■ Saved data entries
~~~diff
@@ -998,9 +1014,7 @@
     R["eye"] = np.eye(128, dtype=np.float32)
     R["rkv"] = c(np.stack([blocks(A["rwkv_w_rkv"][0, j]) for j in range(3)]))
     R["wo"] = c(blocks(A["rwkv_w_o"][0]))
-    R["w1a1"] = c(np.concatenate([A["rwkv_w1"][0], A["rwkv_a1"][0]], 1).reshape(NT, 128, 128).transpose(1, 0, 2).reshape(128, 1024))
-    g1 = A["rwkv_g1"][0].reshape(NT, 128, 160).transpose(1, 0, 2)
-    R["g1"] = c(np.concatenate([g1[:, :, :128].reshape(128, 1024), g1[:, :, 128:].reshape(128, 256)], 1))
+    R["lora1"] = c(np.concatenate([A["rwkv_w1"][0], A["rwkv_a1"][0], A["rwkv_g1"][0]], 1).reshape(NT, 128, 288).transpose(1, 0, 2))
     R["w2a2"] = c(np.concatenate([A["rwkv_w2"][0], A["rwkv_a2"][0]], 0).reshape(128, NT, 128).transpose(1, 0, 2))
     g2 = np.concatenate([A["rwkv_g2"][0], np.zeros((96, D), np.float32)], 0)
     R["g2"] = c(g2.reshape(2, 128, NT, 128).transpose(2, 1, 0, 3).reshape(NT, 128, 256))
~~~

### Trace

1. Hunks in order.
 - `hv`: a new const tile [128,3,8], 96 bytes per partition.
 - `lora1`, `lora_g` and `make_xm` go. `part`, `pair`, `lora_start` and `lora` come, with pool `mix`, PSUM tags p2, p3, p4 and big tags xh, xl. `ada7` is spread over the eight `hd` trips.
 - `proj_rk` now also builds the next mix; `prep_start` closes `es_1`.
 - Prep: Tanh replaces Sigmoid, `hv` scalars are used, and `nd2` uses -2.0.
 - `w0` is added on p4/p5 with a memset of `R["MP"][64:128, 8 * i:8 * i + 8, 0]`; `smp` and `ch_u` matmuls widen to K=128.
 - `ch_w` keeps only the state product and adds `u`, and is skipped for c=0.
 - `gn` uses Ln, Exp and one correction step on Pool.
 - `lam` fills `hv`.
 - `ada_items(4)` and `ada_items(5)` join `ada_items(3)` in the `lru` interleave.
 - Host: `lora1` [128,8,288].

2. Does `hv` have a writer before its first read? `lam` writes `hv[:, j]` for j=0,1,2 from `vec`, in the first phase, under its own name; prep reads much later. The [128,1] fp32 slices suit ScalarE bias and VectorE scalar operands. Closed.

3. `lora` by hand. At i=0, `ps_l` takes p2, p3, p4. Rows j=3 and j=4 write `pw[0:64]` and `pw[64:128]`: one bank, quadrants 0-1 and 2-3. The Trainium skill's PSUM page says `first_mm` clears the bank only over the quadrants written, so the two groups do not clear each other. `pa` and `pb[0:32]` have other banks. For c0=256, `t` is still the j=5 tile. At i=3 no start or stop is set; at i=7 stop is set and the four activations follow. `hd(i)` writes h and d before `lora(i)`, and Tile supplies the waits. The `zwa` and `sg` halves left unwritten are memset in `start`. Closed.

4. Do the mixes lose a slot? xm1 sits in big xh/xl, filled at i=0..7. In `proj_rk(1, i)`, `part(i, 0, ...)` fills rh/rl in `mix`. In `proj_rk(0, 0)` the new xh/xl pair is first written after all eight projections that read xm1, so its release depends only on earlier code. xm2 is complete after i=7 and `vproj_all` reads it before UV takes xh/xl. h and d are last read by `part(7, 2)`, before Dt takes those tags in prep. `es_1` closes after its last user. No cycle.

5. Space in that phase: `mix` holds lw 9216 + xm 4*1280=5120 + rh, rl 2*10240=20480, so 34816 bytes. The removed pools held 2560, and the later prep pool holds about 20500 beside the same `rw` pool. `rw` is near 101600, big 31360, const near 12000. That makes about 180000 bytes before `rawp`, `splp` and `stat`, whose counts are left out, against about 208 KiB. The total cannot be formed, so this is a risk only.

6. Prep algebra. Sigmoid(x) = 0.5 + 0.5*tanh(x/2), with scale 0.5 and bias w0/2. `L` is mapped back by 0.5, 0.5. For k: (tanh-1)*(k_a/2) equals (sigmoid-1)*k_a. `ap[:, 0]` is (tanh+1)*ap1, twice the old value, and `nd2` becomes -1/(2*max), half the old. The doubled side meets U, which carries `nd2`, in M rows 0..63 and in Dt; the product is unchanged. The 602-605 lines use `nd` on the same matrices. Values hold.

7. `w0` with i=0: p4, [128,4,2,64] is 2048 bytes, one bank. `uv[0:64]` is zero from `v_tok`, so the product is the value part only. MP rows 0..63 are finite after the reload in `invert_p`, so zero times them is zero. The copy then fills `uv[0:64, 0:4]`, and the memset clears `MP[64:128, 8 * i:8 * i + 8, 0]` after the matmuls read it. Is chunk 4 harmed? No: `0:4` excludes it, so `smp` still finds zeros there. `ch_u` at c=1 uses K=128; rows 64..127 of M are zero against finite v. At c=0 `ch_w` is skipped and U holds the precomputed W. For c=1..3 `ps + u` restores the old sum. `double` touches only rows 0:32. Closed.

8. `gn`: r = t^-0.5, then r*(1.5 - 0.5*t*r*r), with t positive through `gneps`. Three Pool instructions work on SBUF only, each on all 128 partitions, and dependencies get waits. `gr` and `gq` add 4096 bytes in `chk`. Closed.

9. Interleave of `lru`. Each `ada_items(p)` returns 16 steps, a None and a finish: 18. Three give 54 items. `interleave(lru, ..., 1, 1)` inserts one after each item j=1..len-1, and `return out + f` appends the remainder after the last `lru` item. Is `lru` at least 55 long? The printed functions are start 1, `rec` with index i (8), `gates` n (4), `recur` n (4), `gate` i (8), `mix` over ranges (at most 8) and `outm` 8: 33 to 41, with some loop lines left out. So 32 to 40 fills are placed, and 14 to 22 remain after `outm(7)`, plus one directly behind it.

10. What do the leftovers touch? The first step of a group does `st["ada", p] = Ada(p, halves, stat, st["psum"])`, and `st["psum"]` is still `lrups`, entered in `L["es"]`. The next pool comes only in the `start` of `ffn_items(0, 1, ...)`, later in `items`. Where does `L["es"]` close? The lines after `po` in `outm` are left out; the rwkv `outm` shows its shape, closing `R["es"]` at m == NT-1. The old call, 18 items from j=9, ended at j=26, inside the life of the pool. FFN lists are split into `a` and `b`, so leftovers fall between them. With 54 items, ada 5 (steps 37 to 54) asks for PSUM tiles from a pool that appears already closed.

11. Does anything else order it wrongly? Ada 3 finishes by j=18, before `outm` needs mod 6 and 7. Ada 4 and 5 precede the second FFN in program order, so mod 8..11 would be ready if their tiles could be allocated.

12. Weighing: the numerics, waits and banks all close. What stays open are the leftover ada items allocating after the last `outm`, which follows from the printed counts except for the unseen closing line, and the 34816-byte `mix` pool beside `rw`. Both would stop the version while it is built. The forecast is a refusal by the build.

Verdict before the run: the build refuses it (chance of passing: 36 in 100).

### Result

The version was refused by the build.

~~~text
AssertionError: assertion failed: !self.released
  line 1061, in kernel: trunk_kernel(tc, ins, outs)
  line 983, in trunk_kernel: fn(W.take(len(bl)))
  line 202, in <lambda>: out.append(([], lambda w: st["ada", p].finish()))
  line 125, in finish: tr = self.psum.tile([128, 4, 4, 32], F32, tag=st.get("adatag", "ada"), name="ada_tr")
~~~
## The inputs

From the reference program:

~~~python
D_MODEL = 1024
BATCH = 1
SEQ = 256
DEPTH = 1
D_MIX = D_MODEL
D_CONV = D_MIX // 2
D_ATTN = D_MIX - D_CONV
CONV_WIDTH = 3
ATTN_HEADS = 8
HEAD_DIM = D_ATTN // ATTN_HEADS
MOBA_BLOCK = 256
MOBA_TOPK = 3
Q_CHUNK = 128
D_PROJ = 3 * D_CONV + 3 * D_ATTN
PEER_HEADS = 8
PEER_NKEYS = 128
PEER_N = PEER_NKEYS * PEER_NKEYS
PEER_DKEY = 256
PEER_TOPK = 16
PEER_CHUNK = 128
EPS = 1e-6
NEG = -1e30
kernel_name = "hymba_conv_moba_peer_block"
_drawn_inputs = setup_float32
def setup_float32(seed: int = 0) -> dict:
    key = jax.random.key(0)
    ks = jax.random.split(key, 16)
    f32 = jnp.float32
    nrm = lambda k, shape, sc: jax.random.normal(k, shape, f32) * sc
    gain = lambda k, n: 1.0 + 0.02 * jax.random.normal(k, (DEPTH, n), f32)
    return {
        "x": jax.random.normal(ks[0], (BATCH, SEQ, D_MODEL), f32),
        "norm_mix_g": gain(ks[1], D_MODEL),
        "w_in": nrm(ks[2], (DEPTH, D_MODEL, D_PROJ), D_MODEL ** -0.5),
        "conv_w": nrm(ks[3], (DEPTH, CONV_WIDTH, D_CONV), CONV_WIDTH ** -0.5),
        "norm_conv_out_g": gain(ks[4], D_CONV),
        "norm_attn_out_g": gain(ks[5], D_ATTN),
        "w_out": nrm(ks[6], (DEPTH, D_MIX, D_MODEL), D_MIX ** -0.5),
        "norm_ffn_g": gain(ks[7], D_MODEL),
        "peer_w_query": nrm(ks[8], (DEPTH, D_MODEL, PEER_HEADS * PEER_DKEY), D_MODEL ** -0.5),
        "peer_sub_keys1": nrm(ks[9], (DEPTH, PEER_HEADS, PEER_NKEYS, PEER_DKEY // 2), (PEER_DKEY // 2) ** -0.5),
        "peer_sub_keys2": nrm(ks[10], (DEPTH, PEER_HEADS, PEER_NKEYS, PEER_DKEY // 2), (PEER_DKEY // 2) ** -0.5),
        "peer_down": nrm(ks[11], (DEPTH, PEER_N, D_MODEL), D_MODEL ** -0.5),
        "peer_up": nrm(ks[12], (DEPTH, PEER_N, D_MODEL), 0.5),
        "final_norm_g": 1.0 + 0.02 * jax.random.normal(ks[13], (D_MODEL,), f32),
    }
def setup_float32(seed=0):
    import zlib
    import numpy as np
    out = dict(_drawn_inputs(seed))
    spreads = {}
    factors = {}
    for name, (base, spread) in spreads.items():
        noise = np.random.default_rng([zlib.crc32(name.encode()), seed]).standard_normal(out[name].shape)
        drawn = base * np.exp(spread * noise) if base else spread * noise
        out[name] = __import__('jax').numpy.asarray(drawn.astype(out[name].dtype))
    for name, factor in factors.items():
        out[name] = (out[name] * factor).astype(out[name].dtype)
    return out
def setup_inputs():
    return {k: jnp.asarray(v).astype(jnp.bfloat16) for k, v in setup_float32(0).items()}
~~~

...

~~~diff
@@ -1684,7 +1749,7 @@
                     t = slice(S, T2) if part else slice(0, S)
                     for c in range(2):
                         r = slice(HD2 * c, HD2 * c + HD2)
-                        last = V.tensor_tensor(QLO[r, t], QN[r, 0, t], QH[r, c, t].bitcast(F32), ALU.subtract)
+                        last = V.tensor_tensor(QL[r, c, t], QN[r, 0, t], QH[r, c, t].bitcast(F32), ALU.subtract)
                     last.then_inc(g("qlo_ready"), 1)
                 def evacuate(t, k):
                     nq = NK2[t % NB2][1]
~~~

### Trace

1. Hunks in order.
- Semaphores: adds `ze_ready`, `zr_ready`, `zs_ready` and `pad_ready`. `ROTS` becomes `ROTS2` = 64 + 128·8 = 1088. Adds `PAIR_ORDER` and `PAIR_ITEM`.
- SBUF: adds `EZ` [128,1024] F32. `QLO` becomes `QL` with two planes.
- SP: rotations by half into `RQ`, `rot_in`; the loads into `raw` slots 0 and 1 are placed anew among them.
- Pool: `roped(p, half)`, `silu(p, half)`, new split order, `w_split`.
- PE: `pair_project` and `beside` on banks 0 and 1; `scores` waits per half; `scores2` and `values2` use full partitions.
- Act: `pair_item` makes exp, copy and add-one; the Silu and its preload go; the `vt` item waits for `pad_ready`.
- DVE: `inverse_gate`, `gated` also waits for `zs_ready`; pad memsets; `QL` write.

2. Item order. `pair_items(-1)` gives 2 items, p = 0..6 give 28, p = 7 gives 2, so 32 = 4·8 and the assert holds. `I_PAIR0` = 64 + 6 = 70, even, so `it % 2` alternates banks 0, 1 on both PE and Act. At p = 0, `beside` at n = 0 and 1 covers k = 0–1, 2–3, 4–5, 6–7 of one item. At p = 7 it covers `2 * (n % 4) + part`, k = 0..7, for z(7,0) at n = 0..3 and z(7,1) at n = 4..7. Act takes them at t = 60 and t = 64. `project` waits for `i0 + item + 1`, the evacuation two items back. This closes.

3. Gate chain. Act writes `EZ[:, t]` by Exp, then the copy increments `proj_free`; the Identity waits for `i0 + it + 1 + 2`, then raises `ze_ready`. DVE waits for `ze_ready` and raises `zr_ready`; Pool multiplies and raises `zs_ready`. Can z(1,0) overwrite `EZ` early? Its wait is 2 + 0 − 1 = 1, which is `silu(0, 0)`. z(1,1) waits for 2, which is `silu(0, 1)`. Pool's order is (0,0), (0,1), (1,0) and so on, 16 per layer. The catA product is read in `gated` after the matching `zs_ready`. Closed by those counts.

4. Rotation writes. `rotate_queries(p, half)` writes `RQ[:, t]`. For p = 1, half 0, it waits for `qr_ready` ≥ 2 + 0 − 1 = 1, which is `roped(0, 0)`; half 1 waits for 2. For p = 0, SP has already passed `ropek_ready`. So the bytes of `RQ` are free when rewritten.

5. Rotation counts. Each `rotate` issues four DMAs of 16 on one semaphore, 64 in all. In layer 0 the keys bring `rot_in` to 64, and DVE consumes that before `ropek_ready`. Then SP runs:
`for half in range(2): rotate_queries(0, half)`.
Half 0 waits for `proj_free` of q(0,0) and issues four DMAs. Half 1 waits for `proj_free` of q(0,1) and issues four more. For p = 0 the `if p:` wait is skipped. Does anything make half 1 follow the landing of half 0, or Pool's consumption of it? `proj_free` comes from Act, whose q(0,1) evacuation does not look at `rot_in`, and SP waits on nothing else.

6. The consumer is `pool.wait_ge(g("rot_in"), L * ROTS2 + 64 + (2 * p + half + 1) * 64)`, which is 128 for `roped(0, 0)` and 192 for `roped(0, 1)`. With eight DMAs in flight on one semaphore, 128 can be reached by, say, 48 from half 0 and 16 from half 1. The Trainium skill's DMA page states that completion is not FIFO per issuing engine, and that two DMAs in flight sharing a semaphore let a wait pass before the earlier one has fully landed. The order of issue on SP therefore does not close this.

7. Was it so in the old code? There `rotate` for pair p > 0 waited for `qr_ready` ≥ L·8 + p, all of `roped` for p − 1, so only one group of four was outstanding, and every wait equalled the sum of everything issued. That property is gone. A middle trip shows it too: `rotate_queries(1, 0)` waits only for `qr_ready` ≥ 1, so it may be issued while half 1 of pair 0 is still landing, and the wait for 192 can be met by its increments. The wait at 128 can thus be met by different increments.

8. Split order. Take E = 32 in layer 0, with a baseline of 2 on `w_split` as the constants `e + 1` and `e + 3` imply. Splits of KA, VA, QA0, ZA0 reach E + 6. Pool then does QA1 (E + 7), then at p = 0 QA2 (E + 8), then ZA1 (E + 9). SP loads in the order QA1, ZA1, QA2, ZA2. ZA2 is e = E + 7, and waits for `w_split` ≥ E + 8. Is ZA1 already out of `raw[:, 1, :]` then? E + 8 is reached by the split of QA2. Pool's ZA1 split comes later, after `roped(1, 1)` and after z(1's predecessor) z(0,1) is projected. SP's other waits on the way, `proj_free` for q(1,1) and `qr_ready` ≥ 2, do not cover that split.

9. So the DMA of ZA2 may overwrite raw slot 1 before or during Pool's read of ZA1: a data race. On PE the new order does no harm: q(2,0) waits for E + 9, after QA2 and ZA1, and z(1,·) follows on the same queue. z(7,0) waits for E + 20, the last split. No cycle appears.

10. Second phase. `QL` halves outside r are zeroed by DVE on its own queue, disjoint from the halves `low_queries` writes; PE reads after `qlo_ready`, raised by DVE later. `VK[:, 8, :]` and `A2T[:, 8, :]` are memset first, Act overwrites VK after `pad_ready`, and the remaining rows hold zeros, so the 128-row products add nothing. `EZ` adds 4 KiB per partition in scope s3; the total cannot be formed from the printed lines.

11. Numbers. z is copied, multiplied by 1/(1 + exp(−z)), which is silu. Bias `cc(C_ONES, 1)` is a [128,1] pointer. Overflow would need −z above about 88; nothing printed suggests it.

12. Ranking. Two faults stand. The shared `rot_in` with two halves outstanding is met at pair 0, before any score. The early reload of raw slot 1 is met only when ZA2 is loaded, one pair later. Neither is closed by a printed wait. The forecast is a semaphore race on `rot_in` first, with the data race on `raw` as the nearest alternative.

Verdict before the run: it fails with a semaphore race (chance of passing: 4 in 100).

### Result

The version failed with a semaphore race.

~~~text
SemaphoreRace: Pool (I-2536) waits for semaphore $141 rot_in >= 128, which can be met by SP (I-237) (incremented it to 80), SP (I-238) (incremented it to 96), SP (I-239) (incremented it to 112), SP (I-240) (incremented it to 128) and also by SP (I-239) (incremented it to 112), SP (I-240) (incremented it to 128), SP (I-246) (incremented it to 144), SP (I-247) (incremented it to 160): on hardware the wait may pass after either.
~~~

...

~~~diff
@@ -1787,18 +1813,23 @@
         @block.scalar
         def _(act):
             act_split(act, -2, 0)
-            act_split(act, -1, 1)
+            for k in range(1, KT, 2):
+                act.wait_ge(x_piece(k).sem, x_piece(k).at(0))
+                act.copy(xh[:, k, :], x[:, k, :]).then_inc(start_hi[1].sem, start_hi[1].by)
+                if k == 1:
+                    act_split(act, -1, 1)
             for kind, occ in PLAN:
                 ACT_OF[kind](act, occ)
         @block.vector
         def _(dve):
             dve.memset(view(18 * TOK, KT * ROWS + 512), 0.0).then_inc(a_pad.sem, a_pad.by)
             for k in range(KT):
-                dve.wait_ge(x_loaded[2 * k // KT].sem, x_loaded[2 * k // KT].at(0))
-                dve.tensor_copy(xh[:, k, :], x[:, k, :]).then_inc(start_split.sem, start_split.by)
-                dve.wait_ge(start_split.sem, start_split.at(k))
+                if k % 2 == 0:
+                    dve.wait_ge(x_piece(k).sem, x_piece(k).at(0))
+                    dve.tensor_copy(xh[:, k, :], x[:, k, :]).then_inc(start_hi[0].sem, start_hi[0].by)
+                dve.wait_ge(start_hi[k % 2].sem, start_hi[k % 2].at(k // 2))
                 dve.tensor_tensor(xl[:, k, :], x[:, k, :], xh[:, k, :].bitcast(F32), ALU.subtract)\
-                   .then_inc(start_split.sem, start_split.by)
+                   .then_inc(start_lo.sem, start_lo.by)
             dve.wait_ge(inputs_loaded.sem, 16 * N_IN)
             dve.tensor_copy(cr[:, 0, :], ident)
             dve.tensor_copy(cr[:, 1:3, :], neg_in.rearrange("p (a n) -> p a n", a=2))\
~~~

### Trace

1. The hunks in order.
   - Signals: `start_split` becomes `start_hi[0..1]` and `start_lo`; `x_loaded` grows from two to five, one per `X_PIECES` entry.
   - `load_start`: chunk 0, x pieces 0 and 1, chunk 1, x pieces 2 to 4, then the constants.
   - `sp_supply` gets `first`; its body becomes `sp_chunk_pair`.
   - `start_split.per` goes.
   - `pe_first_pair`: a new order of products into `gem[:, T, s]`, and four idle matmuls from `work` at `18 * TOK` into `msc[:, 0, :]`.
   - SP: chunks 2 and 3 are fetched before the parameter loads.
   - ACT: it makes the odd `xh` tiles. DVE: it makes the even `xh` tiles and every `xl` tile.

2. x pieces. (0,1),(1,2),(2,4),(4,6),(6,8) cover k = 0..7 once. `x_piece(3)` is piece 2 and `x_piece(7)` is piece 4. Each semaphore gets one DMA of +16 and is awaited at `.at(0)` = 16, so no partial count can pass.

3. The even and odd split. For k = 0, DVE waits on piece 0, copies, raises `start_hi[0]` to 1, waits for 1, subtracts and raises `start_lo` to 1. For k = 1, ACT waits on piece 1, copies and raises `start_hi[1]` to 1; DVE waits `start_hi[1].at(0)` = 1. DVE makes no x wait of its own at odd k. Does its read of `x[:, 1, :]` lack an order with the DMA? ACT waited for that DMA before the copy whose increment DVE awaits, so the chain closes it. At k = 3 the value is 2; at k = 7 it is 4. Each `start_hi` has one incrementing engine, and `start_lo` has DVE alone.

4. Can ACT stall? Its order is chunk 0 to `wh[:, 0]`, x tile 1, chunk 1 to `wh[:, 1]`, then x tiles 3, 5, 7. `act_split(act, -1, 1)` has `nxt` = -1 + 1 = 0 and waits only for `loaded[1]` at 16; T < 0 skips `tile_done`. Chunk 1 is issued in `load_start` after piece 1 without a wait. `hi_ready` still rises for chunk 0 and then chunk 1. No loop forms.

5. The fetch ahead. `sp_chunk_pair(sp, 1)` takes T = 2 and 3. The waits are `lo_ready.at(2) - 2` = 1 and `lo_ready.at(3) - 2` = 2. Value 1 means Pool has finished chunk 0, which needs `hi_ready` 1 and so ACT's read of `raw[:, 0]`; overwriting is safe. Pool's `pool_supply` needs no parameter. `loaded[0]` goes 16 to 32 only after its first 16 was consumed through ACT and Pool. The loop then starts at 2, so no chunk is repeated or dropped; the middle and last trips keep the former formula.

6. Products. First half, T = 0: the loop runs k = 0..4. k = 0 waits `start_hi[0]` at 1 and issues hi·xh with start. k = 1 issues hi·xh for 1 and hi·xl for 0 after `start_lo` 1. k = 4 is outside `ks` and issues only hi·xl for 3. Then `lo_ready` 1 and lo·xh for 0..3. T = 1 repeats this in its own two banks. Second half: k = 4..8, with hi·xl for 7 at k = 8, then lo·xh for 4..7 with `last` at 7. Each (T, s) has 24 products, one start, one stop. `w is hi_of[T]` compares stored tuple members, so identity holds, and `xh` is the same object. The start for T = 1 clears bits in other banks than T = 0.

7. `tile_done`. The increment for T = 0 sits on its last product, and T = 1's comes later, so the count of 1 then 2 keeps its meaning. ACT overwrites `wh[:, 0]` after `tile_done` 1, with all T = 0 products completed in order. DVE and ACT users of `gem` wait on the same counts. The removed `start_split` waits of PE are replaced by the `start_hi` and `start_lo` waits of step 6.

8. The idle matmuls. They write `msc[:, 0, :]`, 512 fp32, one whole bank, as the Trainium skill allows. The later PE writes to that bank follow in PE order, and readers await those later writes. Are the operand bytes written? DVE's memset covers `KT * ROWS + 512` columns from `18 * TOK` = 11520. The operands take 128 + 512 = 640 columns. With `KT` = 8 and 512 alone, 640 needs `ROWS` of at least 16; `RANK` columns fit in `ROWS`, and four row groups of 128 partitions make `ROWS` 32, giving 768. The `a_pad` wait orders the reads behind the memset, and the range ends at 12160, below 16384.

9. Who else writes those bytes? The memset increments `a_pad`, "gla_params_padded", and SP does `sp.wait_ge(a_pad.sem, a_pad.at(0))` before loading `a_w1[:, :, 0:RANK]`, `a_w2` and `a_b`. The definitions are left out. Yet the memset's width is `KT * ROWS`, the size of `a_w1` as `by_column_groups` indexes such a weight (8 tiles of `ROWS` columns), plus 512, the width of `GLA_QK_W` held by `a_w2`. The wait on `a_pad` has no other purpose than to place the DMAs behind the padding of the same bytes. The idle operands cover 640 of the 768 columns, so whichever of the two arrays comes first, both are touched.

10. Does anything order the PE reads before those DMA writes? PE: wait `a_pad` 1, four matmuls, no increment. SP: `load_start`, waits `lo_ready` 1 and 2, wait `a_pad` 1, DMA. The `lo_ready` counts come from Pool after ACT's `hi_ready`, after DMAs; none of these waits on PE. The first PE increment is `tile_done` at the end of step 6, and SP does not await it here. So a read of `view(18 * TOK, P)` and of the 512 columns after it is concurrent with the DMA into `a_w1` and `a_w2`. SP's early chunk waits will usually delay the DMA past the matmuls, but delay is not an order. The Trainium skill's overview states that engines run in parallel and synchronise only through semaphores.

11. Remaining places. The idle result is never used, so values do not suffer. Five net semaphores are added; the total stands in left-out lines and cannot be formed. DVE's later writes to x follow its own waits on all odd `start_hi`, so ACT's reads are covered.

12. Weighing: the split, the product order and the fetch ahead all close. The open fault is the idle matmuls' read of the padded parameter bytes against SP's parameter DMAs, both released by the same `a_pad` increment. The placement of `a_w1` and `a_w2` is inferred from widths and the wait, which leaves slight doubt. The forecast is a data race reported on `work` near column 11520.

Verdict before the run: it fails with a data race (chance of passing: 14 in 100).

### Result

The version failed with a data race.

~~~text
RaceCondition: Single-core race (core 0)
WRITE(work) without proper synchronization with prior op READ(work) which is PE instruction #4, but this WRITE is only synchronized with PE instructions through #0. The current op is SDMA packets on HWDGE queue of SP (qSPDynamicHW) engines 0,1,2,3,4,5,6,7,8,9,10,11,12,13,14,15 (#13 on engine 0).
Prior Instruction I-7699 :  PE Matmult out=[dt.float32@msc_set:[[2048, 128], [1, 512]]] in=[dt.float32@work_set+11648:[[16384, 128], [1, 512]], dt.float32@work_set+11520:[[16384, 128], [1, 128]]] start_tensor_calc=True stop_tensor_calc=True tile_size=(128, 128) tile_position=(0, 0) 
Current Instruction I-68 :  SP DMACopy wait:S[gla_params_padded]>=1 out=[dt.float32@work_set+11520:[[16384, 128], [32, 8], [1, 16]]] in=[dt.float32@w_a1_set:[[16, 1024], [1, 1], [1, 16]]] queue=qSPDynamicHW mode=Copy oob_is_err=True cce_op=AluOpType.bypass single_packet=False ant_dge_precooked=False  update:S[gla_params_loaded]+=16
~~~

■ What the exercise asks
Copy word for word the stretch of entries above from the line that has "step on Pool." through the line that has "scalar operands. Closed.", both ends included, and nothing outside it.

■ Solution to this task
 - `gn` uses Ln, Exp and one correction step on Pool.
 - `lam` fills `hv`.
 - `ada_items(4)` and `ada_items(5)` join `ada_items(3)` in the `lru` interleave.
 - Host: `lora1` [128,8,288].

2. Does `hv` have a writer before its first read? `lam` writes `hv[:, j]` for j=0,1,2 from `vec`, in the first phase, under its own name; prep reads much later. The [128,1] fp32 slices suit ScalarE bias and VectorE scalar operands. Closed.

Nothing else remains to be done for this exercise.